Segment Start: Supplied data
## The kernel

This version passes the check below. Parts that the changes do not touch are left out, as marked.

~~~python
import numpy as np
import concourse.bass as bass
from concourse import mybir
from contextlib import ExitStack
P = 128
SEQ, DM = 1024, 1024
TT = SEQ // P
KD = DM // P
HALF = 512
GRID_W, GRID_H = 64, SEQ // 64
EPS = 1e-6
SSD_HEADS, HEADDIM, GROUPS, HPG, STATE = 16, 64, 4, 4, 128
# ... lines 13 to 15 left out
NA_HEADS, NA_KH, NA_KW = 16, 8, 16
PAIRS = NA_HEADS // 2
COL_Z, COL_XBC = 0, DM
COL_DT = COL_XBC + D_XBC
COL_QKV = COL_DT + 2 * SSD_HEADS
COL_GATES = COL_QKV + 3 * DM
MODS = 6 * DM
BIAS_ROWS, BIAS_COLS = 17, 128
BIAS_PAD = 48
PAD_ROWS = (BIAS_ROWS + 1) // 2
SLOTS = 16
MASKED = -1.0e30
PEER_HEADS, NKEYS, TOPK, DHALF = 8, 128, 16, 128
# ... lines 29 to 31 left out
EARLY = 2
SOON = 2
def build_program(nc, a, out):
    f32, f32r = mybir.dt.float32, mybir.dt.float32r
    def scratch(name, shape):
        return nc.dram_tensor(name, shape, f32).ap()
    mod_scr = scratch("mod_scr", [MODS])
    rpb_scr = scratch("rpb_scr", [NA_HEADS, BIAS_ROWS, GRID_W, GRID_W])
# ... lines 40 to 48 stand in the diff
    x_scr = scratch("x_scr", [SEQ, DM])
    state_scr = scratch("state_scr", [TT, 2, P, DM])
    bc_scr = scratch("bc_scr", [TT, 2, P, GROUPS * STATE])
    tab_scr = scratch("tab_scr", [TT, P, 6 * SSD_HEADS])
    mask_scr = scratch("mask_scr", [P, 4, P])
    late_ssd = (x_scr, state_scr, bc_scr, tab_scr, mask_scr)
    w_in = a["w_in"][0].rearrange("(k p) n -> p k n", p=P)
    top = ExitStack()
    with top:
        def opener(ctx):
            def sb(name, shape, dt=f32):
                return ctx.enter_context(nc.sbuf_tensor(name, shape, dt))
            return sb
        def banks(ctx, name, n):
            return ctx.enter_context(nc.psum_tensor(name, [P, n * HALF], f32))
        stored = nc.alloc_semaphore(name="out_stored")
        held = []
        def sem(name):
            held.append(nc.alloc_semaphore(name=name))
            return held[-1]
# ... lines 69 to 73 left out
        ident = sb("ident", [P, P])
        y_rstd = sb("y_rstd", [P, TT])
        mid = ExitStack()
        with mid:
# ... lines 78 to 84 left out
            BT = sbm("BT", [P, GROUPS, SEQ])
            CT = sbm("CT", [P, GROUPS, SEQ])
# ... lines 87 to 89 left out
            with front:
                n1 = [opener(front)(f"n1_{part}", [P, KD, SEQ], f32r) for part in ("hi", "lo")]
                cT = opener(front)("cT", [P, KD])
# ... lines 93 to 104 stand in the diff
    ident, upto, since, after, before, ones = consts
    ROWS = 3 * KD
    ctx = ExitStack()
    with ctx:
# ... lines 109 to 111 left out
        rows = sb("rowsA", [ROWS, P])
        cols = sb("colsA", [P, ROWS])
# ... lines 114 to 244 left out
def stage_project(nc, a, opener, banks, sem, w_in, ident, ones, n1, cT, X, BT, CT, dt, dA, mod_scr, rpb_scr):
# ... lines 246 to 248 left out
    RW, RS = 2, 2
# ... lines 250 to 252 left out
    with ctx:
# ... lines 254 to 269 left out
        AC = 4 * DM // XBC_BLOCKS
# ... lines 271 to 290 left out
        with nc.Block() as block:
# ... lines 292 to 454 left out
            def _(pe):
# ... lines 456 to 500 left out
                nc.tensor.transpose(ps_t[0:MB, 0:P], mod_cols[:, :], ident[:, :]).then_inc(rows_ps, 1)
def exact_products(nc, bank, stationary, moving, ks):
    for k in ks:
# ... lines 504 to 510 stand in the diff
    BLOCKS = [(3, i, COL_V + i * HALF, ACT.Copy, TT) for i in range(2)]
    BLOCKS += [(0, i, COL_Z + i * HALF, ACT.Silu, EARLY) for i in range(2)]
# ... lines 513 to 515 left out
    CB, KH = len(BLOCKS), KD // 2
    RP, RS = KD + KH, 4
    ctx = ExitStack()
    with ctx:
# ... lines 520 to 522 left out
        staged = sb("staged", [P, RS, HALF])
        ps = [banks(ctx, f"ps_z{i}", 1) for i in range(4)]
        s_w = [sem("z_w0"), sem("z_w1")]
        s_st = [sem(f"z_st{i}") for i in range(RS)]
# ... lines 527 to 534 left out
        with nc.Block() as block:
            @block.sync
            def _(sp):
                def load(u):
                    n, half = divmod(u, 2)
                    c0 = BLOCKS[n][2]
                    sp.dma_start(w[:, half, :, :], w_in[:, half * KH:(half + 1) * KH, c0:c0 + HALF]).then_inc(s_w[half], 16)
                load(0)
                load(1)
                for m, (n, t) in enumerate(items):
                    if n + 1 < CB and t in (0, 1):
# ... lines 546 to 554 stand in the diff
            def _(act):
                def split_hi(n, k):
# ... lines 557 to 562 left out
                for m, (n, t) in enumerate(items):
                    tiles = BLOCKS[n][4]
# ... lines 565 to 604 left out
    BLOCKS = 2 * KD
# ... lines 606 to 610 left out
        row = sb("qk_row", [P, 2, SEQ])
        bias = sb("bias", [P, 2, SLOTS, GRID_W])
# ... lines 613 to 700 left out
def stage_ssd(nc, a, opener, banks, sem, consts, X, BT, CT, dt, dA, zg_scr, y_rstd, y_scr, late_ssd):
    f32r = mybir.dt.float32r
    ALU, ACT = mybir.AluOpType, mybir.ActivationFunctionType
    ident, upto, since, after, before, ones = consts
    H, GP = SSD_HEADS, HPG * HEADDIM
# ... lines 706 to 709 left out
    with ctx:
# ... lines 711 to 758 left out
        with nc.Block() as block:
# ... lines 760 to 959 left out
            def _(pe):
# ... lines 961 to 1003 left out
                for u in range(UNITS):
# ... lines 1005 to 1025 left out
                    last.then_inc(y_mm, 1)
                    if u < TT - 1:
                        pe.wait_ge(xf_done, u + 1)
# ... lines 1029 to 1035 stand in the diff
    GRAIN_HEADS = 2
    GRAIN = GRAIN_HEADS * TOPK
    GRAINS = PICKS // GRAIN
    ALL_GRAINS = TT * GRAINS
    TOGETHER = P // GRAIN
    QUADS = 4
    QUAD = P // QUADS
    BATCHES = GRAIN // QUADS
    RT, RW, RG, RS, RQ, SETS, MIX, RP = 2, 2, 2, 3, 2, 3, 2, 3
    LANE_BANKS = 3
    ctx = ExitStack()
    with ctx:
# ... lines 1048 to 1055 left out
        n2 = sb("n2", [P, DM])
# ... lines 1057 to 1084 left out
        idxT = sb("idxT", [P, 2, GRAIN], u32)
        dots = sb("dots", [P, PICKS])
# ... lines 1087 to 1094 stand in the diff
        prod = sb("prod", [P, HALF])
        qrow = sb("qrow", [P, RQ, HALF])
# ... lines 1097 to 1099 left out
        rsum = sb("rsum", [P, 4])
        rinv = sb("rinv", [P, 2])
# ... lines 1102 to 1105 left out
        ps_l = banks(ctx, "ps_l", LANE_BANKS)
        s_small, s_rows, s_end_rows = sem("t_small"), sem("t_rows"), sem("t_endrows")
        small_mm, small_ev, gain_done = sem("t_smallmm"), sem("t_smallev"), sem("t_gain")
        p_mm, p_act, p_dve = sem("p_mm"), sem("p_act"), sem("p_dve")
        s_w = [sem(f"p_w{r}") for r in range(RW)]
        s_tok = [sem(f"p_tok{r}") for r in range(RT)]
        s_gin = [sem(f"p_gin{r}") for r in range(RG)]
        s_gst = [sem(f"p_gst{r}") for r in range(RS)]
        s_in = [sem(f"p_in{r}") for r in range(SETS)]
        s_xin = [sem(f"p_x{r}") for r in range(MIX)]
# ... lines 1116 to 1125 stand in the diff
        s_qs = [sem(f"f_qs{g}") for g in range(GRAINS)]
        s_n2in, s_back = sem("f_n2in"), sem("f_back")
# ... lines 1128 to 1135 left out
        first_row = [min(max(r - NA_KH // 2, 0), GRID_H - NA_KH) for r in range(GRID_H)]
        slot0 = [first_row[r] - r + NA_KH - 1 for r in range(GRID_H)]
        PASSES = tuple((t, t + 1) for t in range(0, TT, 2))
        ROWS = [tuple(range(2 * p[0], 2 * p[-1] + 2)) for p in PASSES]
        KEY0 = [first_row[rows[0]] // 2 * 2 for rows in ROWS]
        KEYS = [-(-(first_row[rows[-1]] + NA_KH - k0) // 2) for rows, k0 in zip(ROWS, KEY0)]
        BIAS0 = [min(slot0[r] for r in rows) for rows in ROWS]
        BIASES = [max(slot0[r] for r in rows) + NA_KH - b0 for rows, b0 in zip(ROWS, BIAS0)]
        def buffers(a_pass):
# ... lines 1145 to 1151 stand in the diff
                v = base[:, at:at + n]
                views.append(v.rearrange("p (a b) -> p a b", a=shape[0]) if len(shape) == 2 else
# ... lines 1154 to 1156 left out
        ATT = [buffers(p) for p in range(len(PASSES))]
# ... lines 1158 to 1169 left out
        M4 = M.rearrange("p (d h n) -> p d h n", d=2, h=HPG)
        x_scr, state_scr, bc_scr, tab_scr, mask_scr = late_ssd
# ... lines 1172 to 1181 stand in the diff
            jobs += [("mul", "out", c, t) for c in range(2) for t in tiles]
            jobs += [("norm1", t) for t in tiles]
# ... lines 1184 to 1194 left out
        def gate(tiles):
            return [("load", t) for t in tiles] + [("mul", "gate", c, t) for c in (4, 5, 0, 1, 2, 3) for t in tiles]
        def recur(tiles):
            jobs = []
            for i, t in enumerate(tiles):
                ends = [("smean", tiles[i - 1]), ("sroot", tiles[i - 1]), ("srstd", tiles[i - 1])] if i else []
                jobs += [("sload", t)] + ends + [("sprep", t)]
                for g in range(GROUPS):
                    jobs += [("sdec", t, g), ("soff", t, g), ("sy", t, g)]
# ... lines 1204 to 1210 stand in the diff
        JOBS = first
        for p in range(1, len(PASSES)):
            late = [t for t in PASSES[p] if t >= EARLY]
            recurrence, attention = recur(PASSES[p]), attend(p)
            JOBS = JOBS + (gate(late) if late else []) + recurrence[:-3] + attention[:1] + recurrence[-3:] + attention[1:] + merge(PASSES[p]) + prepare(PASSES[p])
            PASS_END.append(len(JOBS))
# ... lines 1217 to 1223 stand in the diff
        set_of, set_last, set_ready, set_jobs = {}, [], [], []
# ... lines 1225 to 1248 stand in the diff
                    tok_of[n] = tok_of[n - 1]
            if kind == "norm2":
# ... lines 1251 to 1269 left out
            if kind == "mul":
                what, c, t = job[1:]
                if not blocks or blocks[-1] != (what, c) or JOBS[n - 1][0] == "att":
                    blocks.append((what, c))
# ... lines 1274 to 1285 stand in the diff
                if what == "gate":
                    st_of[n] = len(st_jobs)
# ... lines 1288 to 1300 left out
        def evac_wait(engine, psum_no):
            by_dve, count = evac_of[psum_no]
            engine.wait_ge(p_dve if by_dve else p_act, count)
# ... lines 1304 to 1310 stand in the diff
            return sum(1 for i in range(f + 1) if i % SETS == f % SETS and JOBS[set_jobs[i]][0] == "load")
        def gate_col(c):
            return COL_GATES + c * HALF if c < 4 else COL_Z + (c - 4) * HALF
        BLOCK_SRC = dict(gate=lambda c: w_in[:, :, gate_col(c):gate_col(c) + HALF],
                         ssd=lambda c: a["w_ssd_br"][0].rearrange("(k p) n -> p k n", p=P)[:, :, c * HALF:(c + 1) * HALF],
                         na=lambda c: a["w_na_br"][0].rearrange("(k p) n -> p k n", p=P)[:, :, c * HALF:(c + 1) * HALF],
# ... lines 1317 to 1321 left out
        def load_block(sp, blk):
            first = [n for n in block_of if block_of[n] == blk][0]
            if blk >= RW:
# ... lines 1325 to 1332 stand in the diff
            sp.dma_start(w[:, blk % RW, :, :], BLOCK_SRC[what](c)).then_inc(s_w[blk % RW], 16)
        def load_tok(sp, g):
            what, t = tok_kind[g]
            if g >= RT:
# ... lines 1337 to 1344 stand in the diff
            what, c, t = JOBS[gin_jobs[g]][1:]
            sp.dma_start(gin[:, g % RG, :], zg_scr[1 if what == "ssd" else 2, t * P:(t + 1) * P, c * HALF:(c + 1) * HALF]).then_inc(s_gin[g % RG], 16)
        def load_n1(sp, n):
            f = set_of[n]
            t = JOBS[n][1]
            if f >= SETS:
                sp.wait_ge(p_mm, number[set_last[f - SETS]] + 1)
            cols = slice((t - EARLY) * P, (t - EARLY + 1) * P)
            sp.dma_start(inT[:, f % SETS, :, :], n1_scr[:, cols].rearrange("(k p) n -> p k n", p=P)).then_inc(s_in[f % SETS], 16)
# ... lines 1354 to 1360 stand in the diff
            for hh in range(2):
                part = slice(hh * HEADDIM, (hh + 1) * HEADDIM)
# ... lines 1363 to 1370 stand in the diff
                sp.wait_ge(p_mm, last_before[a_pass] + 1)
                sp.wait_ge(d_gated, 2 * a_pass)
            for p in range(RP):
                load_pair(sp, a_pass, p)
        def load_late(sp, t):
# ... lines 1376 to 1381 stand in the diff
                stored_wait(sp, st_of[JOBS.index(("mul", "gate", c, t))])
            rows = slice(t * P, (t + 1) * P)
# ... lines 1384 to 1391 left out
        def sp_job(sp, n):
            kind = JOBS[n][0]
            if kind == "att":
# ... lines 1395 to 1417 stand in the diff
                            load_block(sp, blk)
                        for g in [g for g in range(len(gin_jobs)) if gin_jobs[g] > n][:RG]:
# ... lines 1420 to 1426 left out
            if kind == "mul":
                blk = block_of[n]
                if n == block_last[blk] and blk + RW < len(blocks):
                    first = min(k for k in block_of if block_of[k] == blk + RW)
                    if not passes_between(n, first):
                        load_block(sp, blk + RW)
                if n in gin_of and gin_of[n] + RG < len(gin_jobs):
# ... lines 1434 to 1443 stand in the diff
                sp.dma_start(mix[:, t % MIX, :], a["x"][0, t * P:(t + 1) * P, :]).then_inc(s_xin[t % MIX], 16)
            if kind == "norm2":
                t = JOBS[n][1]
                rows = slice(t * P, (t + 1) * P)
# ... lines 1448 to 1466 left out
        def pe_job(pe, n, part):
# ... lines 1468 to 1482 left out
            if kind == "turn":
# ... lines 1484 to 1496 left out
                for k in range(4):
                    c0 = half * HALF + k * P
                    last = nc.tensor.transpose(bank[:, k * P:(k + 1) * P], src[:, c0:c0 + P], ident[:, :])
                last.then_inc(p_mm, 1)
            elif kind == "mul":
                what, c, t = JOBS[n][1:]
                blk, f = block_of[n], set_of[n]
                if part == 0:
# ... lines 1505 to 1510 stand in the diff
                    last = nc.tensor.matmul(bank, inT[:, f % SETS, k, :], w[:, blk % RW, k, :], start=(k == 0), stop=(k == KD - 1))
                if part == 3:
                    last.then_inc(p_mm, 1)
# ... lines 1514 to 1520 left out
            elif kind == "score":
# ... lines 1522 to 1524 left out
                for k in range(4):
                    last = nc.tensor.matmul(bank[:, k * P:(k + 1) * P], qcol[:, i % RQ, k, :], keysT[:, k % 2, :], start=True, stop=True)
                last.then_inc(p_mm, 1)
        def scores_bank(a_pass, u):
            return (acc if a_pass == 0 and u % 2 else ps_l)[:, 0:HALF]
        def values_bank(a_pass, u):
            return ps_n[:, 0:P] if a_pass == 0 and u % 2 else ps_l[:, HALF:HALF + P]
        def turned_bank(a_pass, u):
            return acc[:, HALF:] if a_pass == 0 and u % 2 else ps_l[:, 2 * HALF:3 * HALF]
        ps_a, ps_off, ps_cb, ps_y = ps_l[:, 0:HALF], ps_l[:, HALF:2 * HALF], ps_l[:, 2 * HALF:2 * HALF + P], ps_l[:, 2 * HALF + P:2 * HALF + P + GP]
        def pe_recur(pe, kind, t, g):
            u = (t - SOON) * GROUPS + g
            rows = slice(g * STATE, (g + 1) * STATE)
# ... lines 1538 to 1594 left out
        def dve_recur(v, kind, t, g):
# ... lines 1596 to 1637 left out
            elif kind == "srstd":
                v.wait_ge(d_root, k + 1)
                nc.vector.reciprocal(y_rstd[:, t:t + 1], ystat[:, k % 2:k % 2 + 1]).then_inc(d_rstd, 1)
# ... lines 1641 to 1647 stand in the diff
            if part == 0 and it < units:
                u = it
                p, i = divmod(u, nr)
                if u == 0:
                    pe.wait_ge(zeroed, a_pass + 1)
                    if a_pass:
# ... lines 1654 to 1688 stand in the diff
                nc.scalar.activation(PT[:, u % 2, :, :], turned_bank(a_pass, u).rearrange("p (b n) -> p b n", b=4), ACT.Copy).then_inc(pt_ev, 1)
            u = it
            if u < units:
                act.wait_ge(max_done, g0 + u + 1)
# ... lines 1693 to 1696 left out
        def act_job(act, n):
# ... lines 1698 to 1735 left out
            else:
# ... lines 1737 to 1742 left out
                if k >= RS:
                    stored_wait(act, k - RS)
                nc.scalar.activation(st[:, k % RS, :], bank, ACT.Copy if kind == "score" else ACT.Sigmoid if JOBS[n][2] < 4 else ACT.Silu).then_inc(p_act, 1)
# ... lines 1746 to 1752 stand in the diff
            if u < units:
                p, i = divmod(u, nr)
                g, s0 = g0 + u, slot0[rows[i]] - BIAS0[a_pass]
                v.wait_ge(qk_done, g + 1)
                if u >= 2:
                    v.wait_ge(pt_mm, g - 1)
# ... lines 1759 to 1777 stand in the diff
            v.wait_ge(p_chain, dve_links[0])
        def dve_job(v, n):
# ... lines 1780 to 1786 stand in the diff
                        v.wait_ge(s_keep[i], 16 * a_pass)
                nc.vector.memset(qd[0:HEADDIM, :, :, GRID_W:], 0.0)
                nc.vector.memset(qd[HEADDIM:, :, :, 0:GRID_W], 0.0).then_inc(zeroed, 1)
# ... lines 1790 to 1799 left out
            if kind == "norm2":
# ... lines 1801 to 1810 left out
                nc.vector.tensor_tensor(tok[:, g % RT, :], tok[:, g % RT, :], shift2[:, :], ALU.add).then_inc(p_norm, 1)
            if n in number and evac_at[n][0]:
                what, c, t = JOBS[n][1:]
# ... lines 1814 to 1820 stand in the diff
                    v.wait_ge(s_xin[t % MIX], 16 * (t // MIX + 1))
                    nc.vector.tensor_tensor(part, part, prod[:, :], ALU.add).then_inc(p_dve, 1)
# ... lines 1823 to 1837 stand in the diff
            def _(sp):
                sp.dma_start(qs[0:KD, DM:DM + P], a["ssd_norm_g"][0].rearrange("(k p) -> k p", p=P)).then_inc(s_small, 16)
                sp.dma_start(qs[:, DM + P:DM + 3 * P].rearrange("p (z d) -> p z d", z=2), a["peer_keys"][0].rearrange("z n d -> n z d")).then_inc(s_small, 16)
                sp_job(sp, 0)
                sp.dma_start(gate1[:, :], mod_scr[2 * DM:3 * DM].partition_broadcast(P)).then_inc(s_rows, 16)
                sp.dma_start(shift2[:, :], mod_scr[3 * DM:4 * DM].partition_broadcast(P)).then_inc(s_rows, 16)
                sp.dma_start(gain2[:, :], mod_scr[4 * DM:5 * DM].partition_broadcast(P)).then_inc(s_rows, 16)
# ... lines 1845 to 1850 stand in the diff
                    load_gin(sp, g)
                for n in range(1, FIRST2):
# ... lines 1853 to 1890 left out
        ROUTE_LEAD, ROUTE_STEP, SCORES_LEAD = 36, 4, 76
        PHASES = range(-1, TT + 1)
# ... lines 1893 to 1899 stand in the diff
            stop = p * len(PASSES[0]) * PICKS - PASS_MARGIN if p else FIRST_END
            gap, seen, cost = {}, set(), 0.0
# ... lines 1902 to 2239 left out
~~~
Segment End: Supplied data
* _Exercise requirements_
All that is wanted is an exact copy of the lines above from the one with "g, s0 = g0 +" through the one with "# ... lines 1759 to 1777 stand in the diff", with both ends included.

* _Expected answer_
                g, s0 = g0 + u, slot0[rows[i]] - BIAS0[a_pass]
                v.wait_ge(qk_done, g + 1)
                if u >= 2:
                    v.wait_ge(pt_mm, g - 1)
# ... lines 1759 to 1777 stand in the diff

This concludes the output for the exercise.